Action item: When a line in the entries below contains the word "rearrange", copy that line.

Segment Start: Listed records

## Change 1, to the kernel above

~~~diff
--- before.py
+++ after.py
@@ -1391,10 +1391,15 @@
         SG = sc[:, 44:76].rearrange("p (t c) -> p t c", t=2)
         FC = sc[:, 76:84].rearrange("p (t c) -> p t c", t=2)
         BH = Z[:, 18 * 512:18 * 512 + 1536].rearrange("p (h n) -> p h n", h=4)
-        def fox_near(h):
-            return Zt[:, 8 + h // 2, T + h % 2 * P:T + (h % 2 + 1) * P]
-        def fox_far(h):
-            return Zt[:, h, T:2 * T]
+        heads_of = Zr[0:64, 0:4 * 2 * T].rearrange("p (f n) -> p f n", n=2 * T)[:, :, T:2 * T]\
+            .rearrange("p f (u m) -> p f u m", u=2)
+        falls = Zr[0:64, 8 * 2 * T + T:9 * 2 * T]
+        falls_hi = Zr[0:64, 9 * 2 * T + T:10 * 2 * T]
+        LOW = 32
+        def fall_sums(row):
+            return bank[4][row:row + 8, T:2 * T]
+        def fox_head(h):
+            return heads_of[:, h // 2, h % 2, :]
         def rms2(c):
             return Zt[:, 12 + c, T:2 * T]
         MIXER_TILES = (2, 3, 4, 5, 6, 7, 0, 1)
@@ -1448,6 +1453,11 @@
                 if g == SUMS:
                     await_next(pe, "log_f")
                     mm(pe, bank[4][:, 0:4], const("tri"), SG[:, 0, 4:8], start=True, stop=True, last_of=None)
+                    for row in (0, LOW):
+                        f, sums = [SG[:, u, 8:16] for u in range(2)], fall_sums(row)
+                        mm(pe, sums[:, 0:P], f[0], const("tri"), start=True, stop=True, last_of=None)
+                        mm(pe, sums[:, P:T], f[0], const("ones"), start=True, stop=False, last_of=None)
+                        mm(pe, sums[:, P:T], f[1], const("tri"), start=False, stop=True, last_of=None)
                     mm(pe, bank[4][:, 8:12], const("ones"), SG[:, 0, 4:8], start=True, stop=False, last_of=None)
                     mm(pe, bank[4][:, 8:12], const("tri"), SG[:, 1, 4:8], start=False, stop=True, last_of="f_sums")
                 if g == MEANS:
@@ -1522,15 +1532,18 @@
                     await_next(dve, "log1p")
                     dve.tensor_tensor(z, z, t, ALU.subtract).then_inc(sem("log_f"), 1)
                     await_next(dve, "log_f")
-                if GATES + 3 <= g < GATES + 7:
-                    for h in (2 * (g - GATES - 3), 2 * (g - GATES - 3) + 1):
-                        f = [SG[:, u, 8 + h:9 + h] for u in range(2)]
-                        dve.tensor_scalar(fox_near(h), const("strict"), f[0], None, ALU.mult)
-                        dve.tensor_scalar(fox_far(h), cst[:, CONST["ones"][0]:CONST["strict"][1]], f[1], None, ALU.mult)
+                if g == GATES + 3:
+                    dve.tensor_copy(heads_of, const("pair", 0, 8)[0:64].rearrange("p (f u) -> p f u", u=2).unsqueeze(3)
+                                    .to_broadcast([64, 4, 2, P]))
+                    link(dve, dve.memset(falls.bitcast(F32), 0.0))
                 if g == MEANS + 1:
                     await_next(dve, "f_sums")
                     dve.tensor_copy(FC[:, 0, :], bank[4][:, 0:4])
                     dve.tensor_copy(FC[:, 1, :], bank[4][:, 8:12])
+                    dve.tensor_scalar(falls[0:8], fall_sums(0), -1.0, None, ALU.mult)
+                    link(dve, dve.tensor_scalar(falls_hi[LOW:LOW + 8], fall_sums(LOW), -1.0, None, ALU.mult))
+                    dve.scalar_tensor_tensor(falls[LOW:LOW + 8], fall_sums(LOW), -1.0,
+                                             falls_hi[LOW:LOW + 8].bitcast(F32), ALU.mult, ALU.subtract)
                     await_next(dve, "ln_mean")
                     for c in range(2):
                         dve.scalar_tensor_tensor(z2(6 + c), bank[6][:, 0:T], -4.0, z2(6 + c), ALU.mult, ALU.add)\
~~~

Segment End: Listed records

Solution to this problem:
         SG = sc[:, 44:76].rearrange("p (t c) -> p t c", t=2)
         FC = sc[:, 76:84].rearrange("p (t c) -> p t c", t=2)
         BH = Z[:, 18 * 512:18 * 512 + 1536].rearrange("p (h n) -> p h n", h=4)
+        heads_of = Zr[0:64, 0:4 * 2 * T].rearrange("p (f n) -> p f n", n=2 * T)[:, :, T:2 * T]\
+            .rearrange("p f (u m) -> p f u m", u=2)
+                    dve.tensor_copy(heads_of, const("pair", 0, 8)[0:64].rearrange("p (f u) -> p f u", u=2).unsqueeze(3)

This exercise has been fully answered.